The first line of the entries through the line bearing "w1, w3, w2 = w1[0], w3[0], w2[0]": copy these lines exactly and return nothing else.

(Collected data entries)
+ + + + + + +
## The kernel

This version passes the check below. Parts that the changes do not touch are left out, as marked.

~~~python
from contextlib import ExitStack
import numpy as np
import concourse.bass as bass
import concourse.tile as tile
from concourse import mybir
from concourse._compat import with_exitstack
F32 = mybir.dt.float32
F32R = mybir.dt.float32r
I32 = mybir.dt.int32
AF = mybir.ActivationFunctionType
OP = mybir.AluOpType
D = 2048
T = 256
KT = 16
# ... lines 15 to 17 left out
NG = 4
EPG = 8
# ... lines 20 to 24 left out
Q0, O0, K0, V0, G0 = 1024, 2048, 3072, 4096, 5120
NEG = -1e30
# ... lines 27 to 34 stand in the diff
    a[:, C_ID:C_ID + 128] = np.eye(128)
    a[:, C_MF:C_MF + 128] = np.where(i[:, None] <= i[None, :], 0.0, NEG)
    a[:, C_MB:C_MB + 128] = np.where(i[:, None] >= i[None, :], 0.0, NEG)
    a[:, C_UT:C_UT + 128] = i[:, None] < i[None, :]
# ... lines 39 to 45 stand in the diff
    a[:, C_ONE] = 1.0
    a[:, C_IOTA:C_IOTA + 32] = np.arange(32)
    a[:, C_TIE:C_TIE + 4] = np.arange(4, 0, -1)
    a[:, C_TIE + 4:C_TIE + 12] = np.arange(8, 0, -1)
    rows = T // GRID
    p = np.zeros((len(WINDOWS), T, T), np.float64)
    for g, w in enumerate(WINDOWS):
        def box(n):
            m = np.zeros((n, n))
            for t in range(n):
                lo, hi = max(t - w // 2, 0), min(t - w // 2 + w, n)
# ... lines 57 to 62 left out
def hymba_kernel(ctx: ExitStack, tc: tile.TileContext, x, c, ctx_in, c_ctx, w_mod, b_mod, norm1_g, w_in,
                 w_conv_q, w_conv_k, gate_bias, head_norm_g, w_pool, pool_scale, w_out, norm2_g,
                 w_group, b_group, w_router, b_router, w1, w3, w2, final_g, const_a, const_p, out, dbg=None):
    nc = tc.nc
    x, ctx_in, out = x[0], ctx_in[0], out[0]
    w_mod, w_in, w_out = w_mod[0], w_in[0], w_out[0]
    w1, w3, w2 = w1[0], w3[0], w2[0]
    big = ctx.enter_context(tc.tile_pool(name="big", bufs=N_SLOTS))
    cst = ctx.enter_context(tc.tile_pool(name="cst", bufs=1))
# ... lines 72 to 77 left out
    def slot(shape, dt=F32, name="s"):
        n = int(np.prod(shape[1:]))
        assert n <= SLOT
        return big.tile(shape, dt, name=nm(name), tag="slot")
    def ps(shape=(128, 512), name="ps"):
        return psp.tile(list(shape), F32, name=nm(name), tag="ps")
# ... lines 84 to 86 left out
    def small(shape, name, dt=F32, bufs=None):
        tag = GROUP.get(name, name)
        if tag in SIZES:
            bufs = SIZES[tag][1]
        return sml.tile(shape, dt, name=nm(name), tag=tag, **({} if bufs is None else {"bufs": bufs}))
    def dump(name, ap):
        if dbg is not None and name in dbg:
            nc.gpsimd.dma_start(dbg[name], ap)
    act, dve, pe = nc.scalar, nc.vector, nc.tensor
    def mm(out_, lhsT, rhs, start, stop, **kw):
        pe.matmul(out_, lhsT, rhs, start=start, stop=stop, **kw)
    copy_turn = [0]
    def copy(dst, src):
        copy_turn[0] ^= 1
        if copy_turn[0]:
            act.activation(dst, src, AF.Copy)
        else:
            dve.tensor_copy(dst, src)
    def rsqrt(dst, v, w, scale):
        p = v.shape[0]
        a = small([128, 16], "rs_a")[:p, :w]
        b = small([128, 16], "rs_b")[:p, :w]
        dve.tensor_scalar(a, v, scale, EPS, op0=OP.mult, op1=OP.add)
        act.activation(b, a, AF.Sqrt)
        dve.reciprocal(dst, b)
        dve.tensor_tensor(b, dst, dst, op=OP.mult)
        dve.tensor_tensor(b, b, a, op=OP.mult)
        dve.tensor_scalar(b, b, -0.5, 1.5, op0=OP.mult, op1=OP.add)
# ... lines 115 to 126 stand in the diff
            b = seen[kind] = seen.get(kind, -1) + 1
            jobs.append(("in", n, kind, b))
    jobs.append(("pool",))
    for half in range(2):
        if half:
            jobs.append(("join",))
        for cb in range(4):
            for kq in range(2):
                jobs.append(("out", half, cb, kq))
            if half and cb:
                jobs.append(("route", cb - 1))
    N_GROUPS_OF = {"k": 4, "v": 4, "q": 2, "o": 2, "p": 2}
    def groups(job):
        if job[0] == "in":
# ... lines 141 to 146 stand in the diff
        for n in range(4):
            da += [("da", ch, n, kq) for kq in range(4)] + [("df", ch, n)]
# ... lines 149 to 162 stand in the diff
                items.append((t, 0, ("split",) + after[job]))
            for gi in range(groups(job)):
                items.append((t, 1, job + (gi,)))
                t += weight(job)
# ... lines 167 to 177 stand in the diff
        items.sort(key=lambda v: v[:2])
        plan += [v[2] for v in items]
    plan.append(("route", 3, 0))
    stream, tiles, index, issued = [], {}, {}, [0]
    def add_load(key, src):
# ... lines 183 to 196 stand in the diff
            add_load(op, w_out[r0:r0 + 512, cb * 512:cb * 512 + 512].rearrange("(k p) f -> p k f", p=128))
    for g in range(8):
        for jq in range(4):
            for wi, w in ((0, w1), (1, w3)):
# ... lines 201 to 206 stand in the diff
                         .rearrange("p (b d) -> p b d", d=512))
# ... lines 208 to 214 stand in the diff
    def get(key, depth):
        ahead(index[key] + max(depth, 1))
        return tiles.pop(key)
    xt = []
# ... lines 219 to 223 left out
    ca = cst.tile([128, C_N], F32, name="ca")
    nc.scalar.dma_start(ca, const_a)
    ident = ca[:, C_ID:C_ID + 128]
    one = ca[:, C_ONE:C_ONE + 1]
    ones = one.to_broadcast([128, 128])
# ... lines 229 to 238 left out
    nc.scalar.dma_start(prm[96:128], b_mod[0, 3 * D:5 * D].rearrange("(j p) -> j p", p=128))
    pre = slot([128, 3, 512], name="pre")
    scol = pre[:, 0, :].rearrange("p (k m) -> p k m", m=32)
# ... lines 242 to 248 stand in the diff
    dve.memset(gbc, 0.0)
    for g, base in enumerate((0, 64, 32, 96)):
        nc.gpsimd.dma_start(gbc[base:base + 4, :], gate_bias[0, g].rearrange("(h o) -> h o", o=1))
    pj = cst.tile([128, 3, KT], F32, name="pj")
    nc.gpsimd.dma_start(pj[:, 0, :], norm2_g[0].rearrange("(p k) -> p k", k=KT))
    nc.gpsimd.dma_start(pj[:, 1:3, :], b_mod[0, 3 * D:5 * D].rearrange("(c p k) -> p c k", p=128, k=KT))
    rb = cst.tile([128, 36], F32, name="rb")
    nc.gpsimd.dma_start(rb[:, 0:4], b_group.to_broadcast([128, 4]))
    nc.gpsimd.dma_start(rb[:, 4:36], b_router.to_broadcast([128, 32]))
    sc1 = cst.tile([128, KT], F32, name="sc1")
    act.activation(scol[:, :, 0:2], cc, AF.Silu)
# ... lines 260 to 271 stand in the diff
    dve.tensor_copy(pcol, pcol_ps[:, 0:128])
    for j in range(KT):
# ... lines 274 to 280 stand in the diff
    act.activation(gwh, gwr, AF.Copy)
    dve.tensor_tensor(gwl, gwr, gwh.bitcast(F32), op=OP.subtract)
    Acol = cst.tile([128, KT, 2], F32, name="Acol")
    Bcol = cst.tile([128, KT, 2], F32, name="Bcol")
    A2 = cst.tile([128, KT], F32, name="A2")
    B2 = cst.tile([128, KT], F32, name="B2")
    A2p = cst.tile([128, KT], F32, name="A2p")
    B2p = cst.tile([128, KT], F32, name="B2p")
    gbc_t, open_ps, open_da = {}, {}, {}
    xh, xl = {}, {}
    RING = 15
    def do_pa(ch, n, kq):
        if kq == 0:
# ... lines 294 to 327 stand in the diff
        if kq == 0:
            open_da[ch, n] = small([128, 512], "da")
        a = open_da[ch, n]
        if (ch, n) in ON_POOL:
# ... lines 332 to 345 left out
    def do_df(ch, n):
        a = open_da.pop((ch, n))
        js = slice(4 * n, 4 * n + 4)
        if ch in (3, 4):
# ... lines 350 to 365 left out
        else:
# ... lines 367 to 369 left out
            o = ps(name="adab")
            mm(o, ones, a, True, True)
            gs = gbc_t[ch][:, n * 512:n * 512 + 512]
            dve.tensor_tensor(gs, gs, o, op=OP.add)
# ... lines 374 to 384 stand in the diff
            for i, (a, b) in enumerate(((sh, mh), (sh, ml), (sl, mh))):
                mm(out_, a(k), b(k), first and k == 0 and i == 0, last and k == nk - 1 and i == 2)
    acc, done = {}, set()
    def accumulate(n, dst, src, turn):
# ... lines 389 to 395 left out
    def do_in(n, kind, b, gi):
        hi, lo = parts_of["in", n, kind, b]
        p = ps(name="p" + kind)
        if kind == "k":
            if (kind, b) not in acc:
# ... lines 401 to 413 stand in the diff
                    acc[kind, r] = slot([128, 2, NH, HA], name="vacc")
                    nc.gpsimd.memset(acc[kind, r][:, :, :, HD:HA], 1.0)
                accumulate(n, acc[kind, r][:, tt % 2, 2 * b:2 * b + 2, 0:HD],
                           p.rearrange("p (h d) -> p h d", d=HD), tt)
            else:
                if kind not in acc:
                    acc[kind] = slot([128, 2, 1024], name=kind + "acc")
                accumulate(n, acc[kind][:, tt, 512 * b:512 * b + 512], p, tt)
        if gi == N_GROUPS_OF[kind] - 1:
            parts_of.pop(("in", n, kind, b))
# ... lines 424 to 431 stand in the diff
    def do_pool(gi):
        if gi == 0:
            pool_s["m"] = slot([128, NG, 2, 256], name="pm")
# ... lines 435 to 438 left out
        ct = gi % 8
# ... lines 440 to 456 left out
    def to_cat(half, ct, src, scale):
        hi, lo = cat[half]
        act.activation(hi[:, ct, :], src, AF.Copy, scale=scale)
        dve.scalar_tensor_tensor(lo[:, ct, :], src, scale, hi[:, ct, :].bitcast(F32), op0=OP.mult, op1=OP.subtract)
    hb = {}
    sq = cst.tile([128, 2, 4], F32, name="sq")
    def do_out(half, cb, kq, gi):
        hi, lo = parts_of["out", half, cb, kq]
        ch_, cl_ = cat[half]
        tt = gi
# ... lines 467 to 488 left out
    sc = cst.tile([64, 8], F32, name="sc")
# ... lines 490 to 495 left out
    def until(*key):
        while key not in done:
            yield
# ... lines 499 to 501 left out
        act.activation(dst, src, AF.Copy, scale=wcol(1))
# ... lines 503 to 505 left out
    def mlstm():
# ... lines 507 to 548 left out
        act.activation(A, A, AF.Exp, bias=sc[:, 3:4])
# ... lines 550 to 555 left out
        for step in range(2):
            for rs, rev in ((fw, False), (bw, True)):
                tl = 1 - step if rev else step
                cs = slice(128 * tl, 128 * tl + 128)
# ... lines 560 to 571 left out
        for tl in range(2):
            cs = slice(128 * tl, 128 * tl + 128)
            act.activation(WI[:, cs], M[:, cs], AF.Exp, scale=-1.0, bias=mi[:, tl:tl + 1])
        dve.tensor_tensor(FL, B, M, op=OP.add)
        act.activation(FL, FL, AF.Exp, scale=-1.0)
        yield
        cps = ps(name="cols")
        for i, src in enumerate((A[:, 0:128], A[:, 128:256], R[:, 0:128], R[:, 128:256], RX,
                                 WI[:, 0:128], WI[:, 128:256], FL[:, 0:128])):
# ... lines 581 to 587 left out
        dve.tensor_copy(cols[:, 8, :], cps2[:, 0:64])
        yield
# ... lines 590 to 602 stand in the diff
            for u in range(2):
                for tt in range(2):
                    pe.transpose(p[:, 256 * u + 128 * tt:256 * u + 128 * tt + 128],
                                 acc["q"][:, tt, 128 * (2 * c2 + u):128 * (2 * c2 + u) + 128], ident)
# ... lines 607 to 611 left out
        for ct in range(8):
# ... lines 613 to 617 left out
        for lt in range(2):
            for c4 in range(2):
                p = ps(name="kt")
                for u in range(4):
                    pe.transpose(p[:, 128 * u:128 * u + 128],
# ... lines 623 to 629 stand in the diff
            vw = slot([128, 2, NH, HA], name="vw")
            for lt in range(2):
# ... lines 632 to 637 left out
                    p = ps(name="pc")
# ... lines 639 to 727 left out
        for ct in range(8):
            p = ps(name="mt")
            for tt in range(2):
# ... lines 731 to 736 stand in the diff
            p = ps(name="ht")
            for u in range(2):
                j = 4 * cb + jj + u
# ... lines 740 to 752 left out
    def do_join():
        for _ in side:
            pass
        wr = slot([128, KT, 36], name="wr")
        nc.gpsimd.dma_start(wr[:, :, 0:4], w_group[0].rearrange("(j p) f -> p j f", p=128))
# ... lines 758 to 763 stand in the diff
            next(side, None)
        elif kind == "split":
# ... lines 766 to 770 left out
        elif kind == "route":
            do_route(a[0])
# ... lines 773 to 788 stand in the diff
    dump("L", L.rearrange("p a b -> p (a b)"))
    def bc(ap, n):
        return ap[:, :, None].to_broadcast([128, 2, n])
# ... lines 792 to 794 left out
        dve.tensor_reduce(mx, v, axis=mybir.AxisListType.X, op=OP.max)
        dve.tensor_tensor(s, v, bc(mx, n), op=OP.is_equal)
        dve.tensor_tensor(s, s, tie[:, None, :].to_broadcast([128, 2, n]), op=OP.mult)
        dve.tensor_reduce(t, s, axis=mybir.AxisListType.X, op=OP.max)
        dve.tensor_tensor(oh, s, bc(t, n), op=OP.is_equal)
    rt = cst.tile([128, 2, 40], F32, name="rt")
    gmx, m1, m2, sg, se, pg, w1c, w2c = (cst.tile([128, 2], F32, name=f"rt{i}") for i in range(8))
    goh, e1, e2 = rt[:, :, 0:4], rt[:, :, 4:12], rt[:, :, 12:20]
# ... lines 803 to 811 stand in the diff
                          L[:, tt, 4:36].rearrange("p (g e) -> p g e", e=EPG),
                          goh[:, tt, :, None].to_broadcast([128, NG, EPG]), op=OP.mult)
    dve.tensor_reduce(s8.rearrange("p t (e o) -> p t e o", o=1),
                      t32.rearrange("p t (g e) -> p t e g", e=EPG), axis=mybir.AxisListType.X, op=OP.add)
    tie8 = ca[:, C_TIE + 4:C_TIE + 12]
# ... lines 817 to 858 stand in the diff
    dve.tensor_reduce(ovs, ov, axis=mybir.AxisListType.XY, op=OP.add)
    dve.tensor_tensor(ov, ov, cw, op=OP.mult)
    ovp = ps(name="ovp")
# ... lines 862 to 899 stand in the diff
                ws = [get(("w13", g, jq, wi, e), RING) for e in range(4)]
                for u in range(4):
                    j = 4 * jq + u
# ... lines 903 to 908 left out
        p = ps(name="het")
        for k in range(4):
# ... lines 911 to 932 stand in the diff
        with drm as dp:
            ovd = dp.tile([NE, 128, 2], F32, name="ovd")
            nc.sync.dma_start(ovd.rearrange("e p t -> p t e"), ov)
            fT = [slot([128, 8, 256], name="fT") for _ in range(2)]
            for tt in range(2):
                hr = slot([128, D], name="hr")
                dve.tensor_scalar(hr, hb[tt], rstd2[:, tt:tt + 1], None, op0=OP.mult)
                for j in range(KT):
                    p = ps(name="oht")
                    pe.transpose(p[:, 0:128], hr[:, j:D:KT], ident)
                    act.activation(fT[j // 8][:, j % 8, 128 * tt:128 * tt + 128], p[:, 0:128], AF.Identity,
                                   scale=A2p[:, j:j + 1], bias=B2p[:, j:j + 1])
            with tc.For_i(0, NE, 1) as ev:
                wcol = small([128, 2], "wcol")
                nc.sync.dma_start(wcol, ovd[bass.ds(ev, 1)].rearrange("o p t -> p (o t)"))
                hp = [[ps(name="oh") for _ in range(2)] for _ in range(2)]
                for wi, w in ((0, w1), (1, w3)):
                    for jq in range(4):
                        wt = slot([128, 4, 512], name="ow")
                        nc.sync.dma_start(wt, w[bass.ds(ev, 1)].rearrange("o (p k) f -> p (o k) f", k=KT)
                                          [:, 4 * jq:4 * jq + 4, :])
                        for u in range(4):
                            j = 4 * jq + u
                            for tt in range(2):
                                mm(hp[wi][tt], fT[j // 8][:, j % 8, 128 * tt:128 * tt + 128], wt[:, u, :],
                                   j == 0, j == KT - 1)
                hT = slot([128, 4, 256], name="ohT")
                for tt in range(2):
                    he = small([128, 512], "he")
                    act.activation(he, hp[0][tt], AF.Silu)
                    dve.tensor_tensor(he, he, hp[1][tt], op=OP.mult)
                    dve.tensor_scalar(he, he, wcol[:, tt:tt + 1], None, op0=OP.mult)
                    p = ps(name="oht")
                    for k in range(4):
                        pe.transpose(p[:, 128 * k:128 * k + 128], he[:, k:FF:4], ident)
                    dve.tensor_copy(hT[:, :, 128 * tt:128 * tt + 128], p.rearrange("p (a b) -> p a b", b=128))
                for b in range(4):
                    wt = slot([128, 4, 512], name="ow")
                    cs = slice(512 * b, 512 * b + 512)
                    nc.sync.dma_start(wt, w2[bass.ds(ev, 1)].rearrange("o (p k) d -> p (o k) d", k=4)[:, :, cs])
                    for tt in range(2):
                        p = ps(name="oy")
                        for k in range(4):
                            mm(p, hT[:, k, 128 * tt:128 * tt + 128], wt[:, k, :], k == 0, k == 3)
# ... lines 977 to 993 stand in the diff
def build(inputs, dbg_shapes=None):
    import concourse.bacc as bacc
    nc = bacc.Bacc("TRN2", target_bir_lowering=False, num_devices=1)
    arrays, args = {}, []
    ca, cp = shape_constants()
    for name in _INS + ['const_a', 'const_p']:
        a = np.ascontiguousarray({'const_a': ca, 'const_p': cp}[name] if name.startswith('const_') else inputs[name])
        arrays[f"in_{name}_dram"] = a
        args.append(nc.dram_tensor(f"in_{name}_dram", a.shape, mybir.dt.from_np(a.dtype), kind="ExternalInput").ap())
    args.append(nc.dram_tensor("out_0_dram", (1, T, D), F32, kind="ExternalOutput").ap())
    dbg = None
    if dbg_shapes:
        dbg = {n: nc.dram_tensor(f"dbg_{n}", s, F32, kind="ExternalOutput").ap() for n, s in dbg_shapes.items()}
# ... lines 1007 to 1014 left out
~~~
+ + + + + + +
— EXERCISE ANSWER —
## The kernel

This version passes the check below. Parts that the changes do not touch are left out, as marked.

~~~python
from contextlib import ExitStack
import numpy as np
import concourse.bass as bass
import concourse.tile as tile
from concourse import mybir
from concourse._compat import with_exitstack
F32 = mybir.dt.float32
F32R = mybir.dt.float32r
I32 = mybir.dt.int32
AF = mybir.ActivationFunctionType
OP = mybir.AluOpType
D = 2048
T = 256
KT = 16
# ... lines 15 to 17 left out
NG = 4
EPG = 8
# ... lines 20 to 24 left out
Q0, O0, K0, V0, G0 = 1024, 2048, 3072, 4096, 5120
NEG = -1e30
# ... lines 27 to 34 stand in the diff
    a[:, C_ID:C_ID + 128] = np.eye(128)
    a[:, C_MF:C_MF + 128] = np.where(i[:, None] <= i[None, :], 0.0, NEG)
    a[:, C_MB:C_MB + 128] = np.where(i[:, None] >= i[None, :], 0.0, NEG)
    a[:, C_UT:C_UT + 128] = i[:, None] < i[None, :]
# ... lines 39 to 45 stand in the diff
    a[:, C_ONE] = 1.0
    a[:, C_IOTA:C_IOTA + 32] = np.arange(32)
    a[:, C_TIE:C_TIE + 4] = np.arange(4, 0, -1)
    a[:, C_TIE + 4:C_TIE + 12] = np.arange(8, 0, -1)
    rows = T // GRID
    p = np.zeros((len(WINDOWS), T, T), np.float64)
    for g, w in enumerate(WINDOWS):
        def box(n):
            m = np.zeros((n, n))
            for t in range(n):
                lo, hi = max(t - w // 2, 0), min(t - w // 2 + w, n)
# ... lines 57 to 62 left out
def hymba_kernel(ctx: ExitStack, tc: tile.TileContext, x, c, ctx_in, c_ctx, w_mod, b_mod, norm1_g, w_in,
                 w_conv_q, w_conv_k, gate_bias, head_norm_g, w_pool, pool_scale, w_out, norm2_g,
                 w_group, b_group, w_router, b_router, w1, w3, w2, final_g, const_a, const_p, out, dbg=None):
    nc = tc.nc
    x, ctx_in, out = x[0], ctx_in[0], out[0]
    w_mod, w_in, w_out = w_mod[0], w_in[0], w_out[0]
    w1, w3, w2 = w1[0], w3[0], w2[0]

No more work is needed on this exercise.